Your task: Copy out each line of the listing that has the word "lines" in it.
::::
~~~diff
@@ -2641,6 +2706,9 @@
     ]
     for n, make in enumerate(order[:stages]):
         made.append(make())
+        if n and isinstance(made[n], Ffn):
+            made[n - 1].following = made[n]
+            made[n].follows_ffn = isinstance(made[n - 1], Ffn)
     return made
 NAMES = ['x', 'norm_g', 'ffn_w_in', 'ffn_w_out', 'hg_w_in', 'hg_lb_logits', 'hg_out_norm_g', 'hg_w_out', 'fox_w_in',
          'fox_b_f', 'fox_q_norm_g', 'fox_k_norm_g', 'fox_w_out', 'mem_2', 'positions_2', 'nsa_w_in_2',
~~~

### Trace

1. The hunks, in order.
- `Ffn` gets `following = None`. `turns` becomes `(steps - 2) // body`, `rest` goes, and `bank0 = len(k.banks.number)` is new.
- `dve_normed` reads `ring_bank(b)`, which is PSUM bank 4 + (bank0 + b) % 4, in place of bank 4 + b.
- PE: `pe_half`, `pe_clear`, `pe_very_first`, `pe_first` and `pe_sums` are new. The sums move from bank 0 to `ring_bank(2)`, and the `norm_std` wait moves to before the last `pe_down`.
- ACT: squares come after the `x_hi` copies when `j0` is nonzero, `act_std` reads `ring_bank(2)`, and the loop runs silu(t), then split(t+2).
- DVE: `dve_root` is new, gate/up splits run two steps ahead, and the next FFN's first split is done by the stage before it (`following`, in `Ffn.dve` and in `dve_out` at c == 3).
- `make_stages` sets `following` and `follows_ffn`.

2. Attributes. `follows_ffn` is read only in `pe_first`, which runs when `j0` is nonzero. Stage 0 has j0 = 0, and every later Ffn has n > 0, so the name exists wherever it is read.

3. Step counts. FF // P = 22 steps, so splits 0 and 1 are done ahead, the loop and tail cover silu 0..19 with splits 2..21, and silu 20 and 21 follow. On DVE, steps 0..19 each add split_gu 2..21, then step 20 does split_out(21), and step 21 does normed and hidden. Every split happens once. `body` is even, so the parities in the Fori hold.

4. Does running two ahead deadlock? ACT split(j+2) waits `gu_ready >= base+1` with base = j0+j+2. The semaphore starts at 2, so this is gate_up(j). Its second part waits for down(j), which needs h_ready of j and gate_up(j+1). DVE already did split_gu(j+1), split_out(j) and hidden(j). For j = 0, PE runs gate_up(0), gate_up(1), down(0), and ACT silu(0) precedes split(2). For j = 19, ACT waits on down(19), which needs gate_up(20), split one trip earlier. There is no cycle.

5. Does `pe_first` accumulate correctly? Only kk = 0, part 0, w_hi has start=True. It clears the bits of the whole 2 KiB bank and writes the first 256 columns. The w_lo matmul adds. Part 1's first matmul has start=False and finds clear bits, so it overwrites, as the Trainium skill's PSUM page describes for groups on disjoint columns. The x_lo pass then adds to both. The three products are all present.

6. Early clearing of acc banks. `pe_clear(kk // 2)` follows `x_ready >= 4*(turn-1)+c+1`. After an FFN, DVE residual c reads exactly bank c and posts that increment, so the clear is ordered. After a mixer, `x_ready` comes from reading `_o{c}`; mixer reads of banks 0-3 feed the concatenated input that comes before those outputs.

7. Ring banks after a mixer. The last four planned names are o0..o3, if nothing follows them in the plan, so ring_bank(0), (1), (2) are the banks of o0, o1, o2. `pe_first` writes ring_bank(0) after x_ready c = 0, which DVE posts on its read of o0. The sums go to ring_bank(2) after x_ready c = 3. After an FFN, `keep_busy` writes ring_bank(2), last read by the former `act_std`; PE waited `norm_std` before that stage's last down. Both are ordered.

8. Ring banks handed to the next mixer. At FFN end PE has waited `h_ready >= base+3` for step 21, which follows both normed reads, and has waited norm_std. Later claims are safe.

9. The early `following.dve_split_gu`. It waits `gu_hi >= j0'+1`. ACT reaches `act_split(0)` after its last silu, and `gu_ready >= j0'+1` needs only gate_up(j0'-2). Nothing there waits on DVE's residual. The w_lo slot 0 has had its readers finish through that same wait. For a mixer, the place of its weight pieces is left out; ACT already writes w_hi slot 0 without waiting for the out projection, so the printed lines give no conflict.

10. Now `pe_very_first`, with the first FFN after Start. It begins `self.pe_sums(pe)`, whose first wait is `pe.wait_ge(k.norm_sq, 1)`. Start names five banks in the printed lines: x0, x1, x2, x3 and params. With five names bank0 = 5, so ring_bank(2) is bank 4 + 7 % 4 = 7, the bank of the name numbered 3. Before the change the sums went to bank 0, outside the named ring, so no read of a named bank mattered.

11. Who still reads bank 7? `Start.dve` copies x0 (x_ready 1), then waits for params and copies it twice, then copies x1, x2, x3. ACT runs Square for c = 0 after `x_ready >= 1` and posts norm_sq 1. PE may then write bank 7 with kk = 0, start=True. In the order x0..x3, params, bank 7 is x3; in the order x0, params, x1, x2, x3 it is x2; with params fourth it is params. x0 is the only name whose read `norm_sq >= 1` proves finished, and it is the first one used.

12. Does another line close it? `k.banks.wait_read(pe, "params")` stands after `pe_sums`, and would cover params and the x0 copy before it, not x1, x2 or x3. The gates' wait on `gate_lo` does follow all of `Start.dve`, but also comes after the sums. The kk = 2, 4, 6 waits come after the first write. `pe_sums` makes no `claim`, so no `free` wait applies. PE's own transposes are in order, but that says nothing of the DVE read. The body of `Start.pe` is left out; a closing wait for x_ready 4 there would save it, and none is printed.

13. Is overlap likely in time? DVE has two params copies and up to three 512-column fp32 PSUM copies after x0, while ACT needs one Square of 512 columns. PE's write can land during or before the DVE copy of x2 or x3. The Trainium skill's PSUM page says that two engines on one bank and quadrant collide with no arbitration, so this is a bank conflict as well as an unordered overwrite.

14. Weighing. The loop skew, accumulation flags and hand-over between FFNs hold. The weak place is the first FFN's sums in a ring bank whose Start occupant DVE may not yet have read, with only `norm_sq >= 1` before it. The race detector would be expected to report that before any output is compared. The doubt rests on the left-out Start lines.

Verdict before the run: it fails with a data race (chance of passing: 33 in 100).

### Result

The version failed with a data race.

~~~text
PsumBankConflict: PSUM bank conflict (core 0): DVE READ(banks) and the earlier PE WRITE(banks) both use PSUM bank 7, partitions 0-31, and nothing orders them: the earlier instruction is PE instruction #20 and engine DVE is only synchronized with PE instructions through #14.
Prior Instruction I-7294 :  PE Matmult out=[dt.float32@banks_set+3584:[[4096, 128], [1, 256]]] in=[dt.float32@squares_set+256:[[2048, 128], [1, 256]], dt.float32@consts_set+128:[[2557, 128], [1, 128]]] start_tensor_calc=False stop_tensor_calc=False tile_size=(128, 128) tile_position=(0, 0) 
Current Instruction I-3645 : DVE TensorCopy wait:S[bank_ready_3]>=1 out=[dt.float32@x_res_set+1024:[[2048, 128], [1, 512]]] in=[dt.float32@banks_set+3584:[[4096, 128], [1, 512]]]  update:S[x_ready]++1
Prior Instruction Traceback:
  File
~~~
::::
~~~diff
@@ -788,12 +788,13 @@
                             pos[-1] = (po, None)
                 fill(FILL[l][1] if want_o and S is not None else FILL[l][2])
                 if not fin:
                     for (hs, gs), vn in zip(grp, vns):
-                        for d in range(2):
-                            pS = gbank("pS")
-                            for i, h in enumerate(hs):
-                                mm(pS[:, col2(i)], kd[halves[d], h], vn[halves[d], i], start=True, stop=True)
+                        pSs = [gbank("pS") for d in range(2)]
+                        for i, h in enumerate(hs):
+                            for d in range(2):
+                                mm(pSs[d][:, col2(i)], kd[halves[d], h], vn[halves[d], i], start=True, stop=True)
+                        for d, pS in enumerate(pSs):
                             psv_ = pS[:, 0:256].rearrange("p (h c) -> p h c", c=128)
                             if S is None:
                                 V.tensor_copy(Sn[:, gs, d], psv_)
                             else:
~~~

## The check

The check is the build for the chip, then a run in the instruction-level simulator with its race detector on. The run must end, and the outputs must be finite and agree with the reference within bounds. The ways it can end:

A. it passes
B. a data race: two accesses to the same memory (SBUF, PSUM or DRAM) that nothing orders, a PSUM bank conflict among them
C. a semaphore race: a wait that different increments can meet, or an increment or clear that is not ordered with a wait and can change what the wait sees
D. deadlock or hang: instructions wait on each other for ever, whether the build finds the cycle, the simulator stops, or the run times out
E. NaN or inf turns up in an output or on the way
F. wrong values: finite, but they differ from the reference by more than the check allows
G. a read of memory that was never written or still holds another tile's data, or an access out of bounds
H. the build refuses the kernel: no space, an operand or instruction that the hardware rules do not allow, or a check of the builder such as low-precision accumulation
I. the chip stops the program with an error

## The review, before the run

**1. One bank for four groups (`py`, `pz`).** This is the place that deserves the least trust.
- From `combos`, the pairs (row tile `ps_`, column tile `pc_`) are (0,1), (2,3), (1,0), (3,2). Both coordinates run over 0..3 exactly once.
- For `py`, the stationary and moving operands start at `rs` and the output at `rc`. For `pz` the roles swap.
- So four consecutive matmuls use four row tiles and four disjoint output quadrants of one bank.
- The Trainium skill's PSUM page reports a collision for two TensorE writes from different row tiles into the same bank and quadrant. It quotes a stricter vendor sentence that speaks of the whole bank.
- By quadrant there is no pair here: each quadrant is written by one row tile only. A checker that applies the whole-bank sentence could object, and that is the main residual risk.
::::
Solution for this task:
9. The early `following.dve_split_gu`. It waits `gu_hi >= j0'+1`. ACT reaches `act_split(0)` after its last silu, and `gu_ready >= j0'+1` needs only gate_up(j0'-2). Nothing there waits on DVE's residual. The w_lo slot 0 has had its readers finish through that same wait. For a mixer, the place of its weight pieces is left out; ACT already writes w_hi slot 0 without waiting for the out projection, so the printed lines give no conflict.
10. Now `pe_very_first`, with the first FFN after Start. It begins `self.pe_sums(pe)`, whose first wait is `pe.wait_ge(k.norm_sq, 1)`. Start names five banks in the printed lines: x0, x1, x2, x3 and params. With five names bank0 = 5, so ring_bank(2) is bank 4 + 7 % 4 = 7, the bank of the name numbered 3. Before the change the sums went to bank 0, outside the named ring, so no read of a named bank mattered.
14. Weighing. The loop skew, accumulation flags and hand-over between FFNs hold. The weak place is the first FFN's sums in a ring bank whose Start occupant DVE may not yet have read, with only `norm_sq >= 1` before it. The race detector would be expected to report that before any output is compared. The doubt rests on the left-out Start lines.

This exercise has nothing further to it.